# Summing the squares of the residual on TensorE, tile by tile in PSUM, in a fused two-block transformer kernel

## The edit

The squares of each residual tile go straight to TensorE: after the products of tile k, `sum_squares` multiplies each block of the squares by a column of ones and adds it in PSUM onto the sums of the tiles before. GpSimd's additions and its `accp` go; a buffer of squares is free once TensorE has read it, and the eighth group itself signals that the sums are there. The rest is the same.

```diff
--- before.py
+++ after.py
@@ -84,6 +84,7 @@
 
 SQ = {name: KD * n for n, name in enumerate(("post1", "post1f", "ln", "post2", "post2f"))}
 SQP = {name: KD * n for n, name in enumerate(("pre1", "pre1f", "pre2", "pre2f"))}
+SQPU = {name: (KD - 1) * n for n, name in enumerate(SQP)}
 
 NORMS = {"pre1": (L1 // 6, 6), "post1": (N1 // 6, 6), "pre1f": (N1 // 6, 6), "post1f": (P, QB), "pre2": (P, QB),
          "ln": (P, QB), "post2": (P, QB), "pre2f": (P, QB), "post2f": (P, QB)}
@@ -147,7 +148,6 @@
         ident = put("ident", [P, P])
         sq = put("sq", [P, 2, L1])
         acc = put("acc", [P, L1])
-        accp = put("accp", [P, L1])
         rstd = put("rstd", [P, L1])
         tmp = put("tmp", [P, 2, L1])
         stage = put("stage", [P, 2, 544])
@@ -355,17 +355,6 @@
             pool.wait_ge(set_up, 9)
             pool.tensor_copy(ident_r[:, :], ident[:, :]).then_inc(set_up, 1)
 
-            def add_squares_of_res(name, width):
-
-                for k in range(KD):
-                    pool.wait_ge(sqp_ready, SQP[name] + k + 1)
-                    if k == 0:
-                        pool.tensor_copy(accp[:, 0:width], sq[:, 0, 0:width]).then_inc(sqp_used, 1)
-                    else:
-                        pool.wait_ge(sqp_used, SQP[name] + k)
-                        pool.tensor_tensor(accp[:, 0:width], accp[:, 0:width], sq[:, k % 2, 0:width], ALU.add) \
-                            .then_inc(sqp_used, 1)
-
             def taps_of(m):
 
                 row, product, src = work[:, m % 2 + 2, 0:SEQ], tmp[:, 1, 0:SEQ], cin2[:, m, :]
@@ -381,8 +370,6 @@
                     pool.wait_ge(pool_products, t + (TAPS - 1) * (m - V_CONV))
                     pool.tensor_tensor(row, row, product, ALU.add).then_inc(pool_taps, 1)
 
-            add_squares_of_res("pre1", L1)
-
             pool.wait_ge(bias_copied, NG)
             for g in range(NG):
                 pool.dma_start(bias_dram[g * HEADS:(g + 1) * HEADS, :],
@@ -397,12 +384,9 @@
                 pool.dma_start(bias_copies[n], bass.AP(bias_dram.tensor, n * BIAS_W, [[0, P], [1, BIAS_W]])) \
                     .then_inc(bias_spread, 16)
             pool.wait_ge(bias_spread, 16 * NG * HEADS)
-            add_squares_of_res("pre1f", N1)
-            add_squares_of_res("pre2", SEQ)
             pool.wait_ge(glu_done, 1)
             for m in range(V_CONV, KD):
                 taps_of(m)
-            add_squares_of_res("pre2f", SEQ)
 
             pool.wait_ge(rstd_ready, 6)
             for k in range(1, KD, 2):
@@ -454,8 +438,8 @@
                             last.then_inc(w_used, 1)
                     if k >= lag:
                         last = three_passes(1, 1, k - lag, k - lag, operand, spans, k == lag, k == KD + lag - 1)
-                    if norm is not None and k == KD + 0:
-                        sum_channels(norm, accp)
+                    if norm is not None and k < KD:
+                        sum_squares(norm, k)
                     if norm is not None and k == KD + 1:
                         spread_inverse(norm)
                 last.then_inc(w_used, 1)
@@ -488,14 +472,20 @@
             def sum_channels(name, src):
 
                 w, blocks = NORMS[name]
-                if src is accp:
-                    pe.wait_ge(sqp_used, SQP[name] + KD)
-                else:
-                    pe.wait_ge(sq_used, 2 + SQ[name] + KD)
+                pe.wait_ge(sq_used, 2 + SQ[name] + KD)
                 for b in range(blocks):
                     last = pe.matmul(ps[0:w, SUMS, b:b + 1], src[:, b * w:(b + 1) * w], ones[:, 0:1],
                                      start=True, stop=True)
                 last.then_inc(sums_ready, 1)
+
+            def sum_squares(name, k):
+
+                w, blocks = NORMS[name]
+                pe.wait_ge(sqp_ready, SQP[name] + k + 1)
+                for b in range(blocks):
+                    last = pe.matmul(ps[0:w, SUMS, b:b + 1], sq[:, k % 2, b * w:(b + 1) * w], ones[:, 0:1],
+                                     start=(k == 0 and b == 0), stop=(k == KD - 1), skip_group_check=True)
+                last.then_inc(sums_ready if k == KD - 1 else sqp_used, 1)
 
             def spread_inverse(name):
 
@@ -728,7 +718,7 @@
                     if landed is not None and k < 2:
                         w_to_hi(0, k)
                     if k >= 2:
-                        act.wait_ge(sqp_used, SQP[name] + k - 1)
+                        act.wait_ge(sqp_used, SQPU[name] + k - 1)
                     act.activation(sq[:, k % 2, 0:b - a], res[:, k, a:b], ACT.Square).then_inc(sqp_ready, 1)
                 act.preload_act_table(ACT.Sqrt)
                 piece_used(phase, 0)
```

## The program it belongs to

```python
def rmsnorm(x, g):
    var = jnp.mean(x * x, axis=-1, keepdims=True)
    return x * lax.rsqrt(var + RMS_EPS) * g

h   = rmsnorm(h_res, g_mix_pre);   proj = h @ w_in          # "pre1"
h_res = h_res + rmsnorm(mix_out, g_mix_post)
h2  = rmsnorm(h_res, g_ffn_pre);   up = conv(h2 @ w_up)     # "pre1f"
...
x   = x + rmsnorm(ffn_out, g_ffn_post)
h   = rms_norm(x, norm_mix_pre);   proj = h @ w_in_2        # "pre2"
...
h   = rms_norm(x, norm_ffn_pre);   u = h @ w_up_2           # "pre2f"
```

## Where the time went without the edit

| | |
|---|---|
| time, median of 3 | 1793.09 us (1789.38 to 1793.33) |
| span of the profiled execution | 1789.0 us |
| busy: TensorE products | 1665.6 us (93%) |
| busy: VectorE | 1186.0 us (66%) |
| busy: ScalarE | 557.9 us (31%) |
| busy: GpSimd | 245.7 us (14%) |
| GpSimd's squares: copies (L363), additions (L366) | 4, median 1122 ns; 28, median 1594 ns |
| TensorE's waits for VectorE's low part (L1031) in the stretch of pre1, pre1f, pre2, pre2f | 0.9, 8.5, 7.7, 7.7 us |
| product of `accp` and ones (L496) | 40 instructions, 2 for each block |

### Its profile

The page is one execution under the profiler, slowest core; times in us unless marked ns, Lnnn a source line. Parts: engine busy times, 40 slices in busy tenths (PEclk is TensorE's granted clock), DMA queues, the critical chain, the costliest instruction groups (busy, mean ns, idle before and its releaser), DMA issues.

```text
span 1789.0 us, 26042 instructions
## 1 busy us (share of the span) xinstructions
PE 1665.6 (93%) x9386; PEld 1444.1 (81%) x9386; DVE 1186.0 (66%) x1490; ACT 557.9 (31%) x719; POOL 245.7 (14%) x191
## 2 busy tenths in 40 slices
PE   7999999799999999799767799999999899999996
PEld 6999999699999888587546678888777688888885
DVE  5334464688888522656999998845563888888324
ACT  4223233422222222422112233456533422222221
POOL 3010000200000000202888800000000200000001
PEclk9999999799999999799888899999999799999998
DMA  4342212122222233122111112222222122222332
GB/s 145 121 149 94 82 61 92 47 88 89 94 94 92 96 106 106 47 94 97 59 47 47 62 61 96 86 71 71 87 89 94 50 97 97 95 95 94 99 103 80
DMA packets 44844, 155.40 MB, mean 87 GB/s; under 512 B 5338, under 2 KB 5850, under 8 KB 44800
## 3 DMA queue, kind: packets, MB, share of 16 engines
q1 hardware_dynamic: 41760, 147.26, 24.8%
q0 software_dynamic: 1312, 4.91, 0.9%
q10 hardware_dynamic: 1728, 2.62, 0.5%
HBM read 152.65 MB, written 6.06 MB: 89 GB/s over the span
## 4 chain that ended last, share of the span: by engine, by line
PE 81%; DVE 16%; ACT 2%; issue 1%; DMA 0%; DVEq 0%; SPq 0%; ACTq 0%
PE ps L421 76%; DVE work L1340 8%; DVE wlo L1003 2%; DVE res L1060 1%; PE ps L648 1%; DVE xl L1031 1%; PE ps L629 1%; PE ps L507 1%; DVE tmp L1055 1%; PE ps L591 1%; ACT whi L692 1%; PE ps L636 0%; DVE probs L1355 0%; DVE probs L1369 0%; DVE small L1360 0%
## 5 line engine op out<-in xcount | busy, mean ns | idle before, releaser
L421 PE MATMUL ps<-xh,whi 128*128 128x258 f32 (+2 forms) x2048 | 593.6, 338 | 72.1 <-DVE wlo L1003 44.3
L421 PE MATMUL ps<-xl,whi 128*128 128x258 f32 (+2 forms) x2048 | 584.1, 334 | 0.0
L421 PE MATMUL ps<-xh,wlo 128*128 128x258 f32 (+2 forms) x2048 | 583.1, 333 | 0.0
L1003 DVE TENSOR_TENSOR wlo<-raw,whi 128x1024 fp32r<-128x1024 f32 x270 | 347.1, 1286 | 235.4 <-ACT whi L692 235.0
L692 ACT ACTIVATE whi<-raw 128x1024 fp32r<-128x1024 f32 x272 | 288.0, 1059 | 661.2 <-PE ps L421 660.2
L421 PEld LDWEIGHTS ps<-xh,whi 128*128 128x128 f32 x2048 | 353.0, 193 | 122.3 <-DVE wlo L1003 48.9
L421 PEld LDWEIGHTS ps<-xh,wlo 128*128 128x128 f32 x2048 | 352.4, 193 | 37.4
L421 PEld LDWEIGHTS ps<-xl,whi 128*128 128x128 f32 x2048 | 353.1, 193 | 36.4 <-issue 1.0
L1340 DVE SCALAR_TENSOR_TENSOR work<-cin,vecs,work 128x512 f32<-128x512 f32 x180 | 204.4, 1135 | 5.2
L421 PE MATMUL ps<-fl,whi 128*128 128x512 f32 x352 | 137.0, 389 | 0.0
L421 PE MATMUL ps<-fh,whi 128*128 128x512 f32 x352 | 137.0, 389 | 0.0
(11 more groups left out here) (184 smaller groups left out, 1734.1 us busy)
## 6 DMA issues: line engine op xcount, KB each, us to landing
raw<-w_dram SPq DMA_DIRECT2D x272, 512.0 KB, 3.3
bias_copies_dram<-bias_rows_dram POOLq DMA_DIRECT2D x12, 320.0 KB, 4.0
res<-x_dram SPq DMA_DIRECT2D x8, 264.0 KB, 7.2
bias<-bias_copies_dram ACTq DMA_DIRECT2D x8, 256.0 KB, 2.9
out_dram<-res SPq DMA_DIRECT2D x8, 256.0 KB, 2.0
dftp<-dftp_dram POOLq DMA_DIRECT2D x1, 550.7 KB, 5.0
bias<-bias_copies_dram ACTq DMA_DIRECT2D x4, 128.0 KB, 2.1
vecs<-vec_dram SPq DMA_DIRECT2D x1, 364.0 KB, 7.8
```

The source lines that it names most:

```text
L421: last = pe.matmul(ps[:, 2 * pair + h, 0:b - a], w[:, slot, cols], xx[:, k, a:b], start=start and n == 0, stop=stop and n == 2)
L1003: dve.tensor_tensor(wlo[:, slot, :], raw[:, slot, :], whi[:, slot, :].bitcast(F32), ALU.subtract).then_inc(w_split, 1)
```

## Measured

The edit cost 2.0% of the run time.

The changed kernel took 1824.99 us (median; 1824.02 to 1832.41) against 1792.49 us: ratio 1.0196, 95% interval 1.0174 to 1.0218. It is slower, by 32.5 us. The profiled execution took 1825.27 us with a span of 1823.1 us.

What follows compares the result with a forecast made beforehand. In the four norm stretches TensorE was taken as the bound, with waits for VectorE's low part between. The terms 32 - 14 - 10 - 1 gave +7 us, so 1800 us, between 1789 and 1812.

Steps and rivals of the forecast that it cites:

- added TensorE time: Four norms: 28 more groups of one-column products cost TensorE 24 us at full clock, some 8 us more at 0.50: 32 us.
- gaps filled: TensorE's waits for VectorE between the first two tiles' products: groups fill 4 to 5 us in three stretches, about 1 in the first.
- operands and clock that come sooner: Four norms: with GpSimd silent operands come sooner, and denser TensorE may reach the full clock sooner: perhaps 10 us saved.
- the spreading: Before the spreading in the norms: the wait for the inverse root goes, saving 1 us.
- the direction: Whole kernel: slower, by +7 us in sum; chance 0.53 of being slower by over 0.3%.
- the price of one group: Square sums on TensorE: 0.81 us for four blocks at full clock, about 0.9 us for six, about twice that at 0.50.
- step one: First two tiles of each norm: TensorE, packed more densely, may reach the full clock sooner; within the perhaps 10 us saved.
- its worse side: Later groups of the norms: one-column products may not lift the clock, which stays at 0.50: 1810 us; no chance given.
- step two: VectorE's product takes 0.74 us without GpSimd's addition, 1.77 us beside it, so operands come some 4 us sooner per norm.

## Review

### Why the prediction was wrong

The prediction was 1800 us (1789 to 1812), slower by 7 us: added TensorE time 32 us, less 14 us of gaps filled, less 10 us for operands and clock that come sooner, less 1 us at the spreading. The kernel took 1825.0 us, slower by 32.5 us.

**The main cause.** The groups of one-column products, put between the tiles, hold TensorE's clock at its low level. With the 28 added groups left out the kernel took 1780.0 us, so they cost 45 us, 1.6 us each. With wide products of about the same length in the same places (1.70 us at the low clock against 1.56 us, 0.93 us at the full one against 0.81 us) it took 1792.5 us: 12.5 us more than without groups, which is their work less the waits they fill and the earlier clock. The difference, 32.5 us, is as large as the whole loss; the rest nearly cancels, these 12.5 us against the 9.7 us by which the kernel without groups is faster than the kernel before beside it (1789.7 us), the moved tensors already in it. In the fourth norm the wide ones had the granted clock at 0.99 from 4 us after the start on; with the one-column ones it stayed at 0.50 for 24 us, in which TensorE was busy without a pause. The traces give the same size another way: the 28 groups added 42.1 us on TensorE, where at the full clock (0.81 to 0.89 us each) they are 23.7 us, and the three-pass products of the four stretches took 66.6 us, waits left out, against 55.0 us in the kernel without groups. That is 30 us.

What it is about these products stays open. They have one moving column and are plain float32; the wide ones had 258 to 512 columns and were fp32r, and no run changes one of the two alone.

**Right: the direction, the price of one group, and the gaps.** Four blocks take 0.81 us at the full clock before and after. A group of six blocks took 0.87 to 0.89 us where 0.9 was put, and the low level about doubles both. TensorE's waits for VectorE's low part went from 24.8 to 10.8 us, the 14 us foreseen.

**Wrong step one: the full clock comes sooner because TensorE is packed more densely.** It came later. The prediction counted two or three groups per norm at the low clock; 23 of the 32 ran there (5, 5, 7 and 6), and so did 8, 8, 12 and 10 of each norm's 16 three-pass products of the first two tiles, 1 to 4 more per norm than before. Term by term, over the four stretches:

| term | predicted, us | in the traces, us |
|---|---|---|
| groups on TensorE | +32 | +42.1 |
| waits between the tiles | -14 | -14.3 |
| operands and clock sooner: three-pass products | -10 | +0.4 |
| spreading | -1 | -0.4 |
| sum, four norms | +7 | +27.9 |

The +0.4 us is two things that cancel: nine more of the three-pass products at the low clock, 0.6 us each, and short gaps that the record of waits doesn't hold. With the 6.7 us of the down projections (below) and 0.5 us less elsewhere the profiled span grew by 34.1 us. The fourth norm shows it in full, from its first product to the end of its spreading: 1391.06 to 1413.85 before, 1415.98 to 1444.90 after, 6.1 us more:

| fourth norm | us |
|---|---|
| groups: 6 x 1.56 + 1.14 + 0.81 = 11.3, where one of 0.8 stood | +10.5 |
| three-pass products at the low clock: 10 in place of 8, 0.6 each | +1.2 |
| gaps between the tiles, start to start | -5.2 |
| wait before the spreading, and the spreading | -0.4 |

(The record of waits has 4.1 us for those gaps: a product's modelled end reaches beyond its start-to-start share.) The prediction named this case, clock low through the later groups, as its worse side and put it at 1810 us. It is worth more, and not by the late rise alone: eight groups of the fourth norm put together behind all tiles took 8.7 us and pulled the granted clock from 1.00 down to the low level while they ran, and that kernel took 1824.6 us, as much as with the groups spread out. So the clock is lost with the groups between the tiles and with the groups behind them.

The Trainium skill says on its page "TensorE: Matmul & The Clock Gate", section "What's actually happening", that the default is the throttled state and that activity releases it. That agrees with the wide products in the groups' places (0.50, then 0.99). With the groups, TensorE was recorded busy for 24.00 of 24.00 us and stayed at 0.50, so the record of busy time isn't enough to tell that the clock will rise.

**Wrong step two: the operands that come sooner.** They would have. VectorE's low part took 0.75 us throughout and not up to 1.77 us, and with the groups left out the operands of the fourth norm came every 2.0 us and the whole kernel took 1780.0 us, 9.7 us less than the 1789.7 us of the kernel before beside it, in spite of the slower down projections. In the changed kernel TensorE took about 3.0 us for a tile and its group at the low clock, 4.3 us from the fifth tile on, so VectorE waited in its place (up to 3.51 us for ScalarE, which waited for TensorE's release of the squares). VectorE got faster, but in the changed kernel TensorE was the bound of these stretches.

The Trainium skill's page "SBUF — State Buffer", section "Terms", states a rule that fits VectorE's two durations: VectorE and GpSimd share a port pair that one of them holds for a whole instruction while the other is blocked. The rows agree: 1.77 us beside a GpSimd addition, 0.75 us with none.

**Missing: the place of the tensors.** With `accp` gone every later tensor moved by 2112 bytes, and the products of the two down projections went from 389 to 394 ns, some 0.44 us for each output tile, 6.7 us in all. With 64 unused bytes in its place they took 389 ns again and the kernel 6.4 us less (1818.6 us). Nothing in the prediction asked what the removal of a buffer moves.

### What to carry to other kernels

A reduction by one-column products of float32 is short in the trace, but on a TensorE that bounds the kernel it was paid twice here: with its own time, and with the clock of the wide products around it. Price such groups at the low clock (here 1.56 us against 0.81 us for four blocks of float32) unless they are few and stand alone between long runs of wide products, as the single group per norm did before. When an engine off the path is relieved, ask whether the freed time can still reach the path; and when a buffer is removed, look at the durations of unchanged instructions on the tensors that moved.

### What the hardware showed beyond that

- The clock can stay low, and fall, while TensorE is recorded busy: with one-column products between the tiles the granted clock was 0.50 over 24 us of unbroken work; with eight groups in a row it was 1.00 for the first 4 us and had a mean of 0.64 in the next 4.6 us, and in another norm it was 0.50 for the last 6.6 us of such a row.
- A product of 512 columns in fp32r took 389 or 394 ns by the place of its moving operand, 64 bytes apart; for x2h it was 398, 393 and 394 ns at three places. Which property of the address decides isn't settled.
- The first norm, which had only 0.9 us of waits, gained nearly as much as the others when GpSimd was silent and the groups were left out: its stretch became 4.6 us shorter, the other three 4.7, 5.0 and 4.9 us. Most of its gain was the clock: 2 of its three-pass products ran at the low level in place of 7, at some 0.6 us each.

→ **What is required**
Return every line of the entries above that the string "HEADS" appears in.

→ **Answer**
                 pool.dma_start(bias_dram[g * HEADS:(g + 1) * HEADS, :],
             pool.wait_ge(bias_spread, 16 * NG * HEADS)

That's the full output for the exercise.